*TASK GOAL*
Only the lines that hold "added" should be in the answer, each copied from the data below.

*Dataset records*
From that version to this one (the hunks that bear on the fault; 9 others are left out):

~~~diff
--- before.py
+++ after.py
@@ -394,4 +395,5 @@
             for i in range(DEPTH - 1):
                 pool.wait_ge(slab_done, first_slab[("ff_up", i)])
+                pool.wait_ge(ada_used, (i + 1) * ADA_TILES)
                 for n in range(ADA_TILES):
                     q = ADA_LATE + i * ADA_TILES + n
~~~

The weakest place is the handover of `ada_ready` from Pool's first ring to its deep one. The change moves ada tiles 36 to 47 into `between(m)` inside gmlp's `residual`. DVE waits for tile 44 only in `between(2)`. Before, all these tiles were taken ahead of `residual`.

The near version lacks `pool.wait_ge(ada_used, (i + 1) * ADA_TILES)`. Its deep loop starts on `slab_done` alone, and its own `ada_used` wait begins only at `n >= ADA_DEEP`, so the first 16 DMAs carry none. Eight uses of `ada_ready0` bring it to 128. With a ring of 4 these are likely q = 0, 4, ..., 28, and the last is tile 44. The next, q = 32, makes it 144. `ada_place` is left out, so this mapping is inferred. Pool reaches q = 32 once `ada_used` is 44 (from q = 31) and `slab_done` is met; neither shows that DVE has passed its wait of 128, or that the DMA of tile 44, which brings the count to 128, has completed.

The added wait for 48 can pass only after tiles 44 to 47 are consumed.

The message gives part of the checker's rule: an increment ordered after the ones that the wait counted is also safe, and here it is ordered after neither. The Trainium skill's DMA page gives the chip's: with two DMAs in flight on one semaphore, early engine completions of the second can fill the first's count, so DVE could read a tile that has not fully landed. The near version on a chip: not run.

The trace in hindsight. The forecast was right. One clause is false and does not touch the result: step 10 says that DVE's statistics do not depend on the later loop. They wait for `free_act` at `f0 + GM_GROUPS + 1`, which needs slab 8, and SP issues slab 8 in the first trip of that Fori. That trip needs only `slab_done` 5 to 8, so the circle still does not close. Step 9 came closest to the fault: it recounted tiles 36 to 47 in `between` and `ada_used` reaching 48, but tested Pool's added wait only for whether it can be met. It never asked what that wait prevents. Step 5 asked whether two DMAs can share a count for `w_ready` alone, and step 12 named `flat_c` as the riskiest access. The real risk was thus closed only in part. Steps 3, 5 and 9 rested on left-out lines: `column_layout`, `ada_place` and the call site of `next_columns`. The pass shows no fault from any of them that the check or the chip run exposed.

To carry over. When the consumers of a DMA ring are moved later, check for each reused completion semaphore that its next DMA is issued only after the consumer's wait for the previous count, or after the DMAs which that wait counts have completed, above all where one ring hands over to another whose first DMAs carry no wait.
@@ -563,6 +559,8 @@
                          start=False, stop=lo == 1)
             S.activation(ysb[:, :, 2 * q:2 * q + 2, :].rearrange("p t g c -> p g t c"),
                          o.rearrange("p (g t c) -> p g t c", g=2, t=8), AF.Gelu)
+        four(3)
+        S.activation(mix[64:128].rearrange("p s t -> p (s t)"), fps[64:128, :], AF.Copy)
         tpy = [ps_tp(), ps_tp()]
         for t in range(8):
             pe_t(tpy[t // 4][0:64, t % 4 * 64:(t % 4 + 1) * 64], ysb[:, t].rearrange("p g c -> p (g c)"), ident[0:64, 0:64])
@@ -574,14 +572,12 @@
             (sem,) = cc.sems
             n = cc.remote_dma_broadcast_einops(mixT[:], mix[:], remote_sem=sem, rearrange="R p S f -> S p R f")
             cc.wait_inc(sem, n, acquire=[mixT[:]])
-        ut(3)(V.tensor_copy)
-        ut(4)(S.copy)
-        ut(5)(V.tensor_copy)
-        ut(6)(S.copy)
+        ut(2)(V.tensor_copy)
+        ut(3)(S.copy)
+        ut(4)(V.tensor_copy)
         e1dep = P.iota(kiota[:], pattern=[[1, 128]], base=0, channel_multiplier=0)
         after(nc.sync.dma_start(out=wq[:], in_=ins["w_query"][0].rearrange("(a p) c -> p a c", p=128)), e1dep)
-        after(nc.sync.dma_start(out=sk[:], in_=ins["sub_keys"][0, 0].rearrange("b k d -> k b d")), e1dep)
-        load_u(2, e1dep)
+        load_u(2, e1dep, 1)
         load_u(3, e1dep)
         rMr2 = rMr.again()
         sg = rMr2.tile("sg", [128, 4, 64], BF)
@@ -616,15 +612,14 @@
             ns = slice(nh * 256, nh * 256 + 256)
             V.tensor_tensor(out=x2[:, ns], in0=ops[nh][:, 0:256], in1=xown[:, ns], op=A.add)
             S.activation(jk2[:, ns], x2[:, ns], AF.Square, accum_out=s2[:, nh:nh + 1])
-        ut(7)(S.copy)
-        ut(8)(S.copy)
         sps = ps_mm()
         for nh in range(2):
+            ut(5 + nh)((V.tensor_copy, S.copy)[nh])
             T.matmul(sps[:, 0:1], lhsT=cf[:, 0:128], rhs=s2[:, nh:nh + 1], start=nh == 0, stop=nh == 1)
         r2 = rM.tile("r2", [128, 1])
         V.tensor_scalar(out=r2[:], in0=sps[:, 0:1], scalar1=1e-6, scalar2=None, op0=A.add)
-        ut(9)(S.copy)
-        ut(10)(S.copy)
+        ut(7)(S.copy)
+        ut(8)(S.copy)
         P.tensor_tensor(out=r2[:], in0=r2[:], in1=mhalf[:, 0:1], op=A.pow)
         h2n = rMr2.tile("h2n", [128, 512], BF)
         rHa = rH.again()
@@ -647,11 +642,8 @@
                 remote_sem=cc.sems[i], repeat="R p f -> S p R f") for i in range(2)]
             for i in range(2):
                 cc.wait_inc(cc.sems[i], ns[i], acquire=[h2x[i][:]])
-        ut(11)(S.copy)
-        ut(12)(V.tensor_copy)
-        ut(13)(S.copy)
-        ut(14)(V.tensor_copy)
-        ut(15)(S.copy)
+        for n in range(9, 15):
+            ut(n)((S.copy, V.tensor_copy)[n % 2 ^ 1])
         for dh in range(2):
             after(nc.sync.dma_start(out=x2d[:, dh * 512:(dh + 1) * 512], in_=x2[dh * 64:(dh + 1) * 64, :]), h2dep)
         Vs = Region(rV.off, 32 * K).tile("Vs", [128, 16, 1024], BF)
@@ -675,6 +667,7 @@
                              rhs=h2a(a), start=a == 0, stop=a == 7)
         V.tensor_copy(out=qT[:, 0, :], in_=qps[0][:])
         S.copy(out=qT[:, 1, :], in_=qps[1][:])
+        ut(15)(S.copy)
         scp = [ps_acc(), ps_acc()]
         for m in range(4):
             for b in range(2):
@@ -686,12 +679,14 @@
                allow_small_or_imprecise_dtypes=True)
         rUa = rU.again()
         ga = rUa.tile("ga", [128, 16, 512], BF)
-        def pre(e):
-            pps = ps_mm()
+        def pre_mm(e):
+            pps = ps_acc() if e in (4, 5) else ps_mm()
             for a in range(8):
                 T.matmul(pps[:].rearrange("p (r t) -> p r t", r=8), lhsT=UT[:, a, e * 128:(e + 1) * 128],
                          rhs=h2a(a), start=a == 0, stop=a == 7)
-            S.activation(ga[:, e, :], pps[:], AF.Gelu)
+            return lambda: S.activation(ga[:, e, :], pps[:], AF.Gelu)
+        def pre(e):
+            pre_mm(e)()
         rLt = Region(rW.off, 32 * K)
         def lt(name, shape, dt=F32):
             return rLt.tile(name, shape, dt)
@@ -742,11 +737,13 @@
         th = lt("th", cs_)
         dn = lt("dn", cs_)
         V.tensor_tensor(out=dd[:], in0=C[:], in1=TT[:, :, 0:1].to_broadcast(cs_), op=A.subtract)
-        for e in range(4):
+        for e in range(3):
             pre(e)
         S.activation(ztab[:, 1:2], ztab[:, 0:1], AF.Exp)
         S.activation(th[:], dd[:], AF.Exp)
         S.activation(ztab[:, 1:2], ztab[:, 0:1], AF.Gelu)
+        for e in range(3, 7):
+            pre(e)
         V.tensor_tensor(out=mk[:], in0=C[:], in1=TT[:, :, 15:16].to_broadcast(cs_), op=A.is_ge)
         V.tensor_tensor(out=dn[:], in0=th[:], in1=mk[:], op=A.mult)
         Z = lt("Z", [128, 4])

*EXERCISE RESULT*
The added wait for 48 can pass only after tiles 44 to 47 are consumed.
The trace in hindsight. The forecast was right. One clause is false and does not touch the result: step 10 says that DVE's statistics do not depend on the later loop. They wait for `free_act` at `f0 + GM_GROUPS + 1`, which needs slab 8, and SP issues slab 8 in the first trip of that Fori. That trip needs only `slab_done` 5 to 8, so the circle still does not close. Step 9 came closest to the fault: it recounted tiles 36 to 47 in `between` and `ada_used` reaching 48, but tested Pool's added wait only for whether it can be met. It never asked what that wait prevents. Step 5 asked whether two DMAs can share a count for `w_ready` alone, and step 12 named `flat_c` as the riskiest access. The real risk was thus closed only in part. Steps 3, 5 and 9 rested on left-out lines: `column_layout`, `ada_place` and the call site of `next_columns`. The pass shows no fault from any of them that the check or the chip run exposed.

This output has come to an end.